(Records excerpted from a collection)
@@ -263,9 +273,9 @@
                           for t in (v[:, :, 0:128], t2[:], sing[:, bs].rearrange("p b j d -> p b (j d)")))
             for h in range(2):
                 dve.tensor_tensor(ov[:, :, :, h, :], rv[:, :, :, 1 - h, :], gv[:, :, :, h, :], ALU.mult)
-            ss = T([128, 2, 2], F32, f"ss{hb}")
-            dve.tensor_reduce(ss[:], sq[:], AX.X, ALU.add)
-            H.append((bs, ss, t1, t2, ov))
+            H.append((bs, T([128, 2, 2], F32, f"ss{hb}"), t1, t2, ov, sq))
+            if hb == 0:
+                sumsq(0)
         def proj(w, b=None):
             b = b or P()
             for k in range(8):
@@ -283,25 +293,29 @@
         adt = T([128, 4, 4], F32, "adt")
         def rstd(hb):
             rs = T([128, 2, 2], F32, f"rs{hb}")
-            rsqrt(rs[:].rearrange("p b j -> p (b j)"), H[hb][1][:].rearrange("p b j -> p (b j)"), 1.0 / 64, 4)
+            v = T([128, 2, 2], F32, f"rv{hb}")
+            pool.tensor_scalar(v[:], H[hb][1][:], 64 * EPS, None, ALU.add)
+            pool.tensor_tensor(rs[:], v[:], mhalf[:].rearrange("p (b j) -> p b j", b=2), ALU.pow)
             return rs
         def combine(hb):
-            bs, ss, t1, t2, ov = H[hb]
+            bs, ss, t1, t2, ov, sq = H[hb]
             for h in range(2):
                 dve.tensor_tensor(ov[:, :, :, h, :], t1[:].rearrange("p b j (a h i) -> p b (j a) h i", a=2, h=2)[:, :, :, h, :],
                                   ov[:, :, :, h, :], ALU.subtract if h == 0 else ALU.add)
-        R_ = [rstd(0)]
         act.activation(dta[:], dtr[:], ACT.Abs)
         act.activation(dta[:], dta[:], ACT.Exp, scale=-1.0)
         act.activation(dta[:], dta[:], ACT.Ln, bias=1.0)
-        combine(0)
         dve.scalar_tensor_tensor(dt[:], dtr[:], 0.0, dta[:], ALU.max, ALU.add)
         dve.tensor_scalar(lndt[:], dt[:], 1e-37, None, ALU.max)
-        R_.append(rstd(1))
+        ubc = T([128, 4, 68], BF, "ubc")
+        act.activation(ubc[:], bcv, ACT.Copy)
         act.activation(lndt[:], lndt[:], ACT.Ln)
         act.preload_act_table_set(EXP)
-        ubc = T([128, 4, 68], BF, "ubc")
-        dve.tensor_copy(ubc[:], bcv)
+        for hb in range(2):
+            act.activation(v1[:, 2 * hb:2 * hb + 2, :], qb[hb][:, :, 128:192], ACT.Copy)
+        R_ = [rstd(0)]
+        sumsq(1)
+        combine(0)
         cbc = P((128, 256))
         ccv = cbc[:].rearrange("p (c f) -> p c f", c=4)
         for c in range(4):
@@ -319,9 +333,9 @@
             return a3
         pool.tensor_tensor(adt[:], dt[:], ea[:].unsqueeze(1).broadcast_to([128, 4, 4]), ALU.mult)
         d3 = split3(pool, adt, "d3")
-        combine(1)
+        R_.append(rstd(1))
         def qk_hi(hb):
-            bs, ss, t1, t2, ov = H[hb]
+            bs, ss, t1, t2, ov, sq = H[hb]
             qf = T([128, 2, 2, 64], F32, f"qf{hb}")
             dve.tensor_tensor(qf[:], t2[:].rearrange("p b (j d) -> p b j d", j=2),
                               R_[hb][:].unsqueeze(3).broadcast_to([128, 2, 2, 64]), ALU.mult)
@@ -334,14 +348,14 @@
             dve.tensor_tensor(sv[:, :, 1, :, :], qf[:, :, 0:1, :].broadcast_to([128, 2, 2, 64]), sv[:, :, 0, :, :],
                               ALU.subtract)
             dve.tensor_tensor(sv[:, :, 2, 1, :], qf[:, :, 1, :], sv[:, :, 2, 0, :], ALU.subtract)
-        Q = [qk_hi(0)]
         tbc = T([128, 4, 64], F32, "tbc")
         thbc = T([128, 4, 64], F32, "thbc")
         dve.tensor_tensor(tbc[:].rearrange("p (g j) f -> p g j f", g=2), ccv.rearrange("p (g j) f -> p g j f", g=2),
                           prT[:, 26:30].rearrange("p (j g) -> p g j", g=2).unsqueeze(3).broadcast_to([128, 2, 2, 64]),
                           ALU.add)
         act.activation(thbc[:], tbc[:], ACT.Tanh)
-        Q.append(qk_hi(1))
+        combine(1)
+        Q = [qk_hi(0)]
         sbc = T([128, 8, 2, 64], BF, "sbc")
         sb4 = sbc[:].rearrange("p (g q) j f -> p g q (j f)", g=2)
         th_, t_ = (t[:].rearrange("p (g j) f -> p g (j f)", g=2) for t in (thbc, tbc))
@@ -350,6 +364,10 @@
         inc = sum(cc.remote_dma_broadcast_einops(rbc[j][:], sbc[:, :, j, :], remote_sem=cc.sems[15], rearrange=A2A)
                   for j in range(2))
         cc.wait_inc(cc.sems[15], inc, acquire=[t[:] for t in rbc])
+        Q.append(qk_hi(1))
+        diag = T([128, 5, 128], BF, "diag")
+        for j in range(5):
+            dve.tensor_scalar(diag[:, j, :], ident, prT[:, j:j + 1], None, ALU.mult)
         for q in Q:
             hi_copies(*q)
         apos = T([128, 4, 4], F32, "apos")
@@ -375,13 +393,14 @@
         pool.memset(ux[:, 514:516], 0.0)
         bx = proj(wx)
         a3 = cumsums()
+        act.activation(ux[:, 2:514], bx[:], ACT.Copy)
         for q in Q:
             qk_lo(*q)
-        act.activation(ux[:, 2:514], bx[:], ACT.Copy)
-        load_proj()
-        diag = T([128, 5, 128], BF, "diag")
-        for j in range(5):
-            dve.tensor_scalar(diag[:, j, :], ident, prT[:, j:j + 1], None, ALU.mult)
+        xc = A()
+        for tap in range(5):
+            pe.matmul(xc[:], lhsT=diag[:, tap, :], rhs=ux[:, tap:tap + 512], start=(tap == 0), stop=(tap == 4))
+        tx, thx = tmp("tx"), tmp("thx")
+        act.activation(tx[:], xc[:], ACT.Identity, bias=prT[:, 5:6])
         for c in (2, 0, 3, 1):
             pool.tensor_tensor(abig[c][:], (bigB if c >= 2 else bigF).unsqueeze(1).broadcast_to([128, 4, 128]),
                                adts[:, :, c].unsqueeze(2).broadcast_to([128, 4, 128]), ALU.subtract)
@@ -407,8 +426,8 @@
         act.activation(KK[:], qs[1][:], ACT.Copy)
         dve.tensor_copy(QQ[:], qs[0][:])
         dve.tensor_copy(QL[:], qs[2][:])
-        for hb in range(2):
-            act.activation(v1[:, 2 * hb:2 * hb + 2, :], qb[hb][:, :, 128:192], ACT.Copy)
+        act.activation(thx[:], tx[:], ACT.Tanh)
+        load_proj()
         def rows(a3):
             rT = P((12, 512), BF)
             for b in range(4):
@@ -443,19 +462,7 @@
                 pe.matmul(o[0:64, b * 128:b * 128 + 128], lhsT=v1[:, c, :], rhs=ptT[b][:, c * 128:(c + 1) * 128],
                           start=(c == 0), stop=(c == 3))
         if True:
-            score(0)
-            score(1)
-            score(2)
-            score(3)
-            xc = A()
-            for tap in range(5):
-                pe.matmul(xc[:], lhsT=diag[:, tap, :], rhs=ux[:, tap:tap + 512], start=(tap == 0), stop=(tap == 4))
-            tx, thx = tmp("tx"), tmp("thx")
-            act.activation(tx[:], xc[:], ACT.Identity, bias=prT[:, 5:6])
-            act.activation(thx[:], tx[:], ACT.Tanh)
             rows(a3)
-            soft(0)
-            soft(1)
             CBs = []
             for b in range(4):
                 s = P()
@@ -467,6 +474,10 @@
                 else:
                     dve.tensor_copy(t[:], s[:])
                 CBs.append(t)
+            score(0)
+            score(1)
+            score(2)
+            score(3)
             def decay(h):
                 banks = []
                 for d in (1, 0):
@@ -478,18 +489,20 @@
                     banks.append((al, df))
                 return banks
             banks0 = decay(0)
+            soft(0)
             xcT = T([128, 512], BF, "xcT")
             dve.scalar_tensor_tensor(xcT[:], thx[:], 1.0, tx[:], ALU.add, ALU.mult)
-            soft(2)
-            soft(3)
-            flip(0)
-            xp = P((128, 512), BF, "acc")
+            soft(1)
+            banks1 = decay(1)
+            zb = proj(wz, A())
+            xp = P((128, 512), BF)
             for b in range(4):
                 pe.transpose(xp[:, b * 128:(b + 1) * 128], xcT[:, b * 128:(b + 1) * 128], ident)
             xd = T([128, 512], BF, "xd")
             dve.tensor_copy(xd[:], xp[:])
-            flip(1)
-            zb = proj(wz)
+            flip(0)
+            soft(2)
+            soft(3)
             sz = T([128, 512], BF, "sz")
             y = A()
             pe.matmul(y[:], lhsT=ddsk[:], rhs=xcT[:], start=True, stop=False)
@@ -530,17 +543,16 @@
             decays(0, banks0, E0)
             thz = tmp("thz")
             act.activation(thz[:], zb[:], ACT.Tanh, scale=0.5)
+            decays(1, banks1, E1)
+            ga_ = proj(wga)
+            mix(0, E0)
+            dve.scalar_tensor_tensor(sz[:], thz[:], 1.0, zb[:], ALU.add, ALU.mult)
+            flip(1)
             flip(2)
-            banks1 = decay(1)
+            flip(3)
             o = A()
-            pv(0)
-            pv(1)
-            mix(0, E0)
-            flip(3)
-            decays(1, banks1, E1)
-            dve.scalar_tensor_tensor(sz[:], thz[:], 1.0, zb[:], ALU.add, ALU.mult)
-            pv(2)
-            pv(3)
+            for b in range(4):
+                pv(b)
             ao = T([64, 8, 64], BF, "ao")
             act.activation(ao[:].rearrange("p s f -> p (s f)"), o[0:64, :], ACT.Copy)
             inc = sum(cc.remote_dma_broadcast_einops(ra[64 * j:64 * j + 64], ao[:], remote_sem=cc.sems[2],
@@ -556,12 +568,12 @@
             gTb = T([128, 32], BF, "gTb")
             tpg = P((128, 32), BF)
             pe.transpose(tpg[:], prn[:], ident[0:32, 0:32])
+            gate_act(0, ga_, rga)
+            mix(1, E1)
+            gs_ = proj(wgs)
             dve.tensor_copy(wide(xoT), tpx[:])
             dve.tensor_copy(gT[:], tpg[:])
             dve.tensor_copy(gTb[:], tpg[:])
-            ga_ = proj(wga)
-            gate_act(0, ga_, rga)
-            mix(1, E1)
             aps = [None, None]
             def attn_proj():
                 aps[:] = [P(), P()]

## Exercise details:
The lines to copy run from the first line of the entries to the line containing "dve.tensor_tensor(ov[:, :, :, h, :], rv[:, :, :, 1"; copy them exactly and output nothing else.

## Finished task:
@@ -263,9 +273,9 @@
                           for t in (v[:, :, 0:128], t2[:], sing[:, bs].rearrange("p b j d -> p b (j d)")))
             for h in range(2):
                 dve.tensor_tensor(ov[:, :, :, h, :], rv[:, :, :, 1 - h, :], gv[:, :, :, h, :], ALU.mult)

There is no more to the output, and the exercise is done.